*Data listing:*

_ _ _ _ _ _ _

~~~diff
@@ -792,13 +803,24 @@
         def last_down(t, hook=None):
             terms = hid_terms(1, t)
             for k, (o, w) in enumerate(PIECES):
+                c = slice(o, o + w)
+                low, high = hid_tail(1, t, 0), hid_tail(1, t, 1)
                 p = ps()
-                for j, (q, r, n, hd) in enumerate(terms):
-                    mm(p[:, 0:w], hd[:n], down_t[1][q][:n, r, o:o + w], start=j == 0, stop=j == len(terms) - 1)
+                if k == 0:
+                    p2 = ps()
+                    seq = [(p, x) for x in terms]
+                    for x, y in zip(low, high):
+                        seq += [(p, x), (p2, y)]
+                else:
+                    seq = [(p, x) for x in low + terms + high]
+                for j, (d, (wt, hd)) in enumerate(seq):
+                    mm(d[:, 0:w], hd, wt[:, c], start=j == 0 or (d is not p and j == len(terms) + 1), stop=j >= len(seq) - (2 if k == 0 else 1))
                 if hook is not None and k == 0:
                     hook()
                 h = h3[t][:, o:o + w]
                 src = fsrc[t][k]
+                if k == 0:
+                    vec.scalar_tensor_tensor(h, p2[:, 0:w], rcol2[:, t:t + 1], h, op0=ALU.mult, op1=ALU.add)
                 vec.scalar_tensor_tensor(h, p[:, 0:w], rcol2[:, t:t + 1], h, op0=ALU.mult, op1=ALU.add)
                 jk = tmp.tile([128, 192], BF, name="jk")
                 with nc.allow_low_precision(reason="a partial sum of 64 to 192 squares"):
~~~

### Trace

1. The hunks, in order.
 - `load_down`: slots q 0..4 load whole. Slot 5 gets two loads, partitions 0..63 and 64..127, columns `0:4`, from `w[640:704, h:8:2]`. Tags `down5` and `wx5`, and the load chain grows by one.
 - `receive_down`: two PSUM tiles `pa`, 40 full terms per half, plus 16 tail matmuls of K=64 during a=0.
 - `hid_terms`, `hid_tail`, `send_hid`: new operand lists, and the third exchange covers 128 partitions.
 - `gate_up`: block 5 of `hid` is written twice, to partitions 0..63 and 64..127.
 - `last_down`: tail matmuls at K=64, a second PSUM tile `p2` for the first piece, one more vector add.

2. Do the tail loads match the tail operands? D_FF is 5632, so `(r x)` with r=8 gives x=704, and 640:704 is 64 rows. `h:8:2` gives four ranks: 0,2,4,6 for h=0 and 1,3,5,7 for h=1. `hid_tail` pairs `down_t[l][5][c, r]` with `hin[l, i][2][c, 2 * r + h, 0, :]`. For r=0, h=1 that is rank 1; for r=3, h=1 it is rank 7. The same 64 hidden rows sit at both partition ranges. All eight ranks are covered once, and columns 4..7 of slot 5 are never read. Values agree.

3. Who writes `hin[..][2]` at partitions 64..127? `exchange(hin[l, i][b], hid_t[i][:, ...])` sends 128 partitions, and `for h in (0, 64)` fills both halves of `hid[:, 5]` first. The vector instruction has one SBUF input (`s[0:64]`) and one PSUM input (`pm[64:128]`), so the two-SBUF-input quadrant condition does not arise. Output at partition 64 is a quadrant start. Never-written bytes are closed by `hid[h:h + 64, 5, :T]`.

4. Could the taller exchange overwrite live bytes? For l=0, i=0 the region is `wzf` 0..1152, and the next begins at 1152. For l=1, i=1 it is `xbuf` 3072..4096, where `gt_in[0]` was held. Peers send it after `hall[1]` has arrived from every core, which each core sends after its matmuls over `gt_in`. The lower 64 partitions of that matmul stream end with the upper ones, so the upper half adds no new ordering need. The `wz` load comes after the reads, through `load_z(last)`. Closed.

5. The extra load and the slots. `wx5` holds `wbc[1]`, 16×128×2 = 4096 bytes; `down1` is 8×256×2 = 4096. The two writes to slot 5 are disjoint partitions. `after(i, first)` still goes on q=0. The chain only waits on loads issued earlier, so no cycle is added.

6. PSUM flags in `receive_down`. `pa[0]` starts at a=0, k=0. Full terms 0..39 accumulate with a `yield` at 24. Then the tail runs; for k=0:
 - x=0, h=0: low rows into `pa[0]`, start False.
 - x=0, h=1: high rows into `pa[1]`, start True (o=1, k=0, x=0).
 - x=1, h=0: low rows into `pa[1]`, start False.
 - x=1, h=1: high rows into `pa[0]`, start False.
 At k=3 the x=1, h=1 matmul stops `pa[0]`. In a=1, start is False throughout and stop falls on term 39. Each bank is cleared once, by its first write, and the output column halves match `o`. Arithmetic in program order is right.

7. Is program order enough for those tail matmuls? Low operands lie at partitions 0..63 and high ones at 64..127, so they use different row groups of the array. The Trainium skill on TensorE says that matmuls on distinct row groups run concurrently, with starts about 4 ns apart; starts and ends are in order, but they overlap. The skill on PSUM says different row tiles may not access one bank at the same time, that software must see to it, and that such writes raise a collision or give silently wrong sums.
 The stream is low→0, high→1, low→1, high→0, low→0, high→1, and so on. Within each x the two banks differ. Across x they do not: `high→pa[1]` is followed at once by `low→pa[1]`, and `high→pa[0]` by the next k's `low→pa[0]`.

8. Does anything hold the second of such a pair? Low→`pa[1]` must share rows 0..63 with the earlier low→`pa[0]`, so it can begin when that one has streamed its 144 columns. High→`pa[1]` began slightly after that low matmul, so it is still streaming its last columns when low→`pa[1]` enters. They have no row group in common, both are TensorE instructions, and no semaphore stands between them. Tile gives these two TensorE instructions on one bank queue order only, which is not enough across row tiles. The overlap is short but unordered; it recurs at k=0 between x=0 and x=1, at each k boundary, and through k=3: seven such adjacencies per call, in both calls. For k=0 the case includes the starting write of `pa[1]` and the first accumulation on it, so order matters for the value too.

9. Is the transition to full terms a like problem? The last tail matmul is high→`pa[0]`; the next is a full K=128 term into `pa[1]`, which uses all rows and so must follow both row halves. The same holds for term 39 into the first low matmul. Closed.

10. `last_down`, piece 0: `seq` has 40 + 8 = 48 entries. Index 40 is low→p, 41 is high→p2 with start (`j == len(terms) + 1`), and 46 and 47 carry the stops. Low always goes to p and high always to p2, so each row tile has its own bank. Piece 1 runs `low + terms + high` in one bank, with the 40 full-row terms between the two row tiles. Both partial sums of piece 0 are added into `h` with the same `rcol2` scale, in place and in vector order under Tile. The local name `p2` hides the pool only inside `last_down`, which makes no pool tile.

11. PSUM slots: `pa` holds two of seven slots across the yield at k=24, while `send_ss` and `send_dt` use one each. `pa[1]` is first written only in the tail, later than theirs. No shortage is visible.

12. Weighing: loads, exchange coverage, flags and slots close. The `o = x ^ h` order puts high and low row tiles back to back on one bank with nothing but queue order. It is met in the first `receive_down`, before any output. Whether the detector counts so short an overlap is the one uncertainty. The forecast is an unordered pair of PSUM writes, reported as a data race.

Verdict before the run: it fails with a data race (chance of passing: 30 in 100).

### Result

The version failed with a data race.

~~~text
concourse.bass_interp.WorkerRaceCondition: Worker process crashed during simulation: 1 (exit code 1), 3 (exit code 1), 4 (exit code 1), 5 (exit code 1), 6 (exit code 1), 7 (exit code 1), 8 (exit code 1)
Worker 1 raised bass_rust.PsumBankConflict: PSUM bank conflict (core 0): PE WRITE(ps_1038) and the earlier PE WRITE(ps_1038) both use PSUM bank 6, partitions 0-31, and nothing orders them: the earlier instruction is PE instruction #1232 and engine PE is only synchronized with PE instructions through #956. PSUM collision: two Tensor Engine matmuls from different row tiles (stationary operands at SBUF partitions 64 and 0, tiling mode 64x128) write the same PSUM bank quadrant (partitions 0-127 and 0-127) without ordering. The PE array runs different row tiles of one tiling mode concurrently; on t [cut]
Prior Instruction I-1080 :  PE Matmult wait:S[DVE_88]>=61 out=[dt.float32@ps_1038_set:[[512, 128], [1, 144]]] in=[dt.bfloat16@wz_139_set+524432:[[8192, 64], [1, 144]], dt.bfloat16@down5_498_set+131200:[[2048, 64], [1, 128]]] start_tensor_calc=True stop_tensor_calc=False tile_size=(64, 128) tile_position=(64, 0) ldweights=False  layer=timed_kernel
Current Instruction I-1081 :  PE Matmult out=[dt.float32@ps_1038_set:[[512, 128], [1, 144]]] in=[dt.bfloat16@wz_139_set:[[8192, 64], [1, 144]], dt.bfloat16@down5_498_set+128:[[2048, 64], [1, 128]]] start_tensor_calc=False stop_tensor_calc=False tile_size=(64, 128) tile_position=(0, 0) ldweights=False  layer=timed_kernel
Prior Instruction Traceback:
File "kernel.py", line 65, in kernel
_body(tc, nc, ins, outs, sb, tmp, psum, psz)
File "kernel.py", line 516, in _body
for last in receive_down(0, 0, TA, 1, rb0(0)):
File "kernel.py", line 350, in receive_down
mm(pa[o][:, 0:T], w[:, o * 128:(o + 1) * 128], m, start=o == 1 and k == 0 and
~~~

_ _ _ _ _ _ _

*Your goal:* The line above containing "7. Is program", the line containing "8. Does anything", and every line between them are to be transcribed exactly; no other line is wanted.

*Answer to the problem:*
7. Is program order enough for those tail matmuls? Low operands lie at partitions 0..63 and high ones at 64..127, so they use different row groups of the array. The Trainium skill on TensorE says that matmuls on distinct row groups run concurrently, with starts about 4 ns apart; starts and ends are in order, but they overlap. The skill on PSUM says different row tiles may not access one bank at the same time, that software must see to it, and that such writes raise a collision or give silently wrong sums.
 The stream is low→0, high→1, low→1, high→0, low→0, high→1, and so on. Within each x the two banks differ. Across x they do not: `high→pa[1]` is followed at once by `low→pa[1]`, and `high→pa[0]` by the next k's `low→pa[0]`.

8. Does anything hold the second of such a pair? Low→`pa[1]` must share rows 0..63 with the earlier low→`pa[0]`, so it can begin when that one has streamed its 144 columns. High→`pa[1]` began slightly after that low matmul, so it is still streaming its last columns when low→`pa[1]` enters. They have no row group in common, both are TensorE instructions, and no semaphore stands between them. Tile gives these two TensorE instructions on one bank queue order only, which is not enough across row tiles. The overlap is short but unordered; it recurs at k=0 between x=0 and x=1, at each k boundary, and through k=3: seven such adjacencies per call, in both calls. For k=0 the case includes the starting write of `pa[1]` and the first accumulation on it, so order matters for the value too.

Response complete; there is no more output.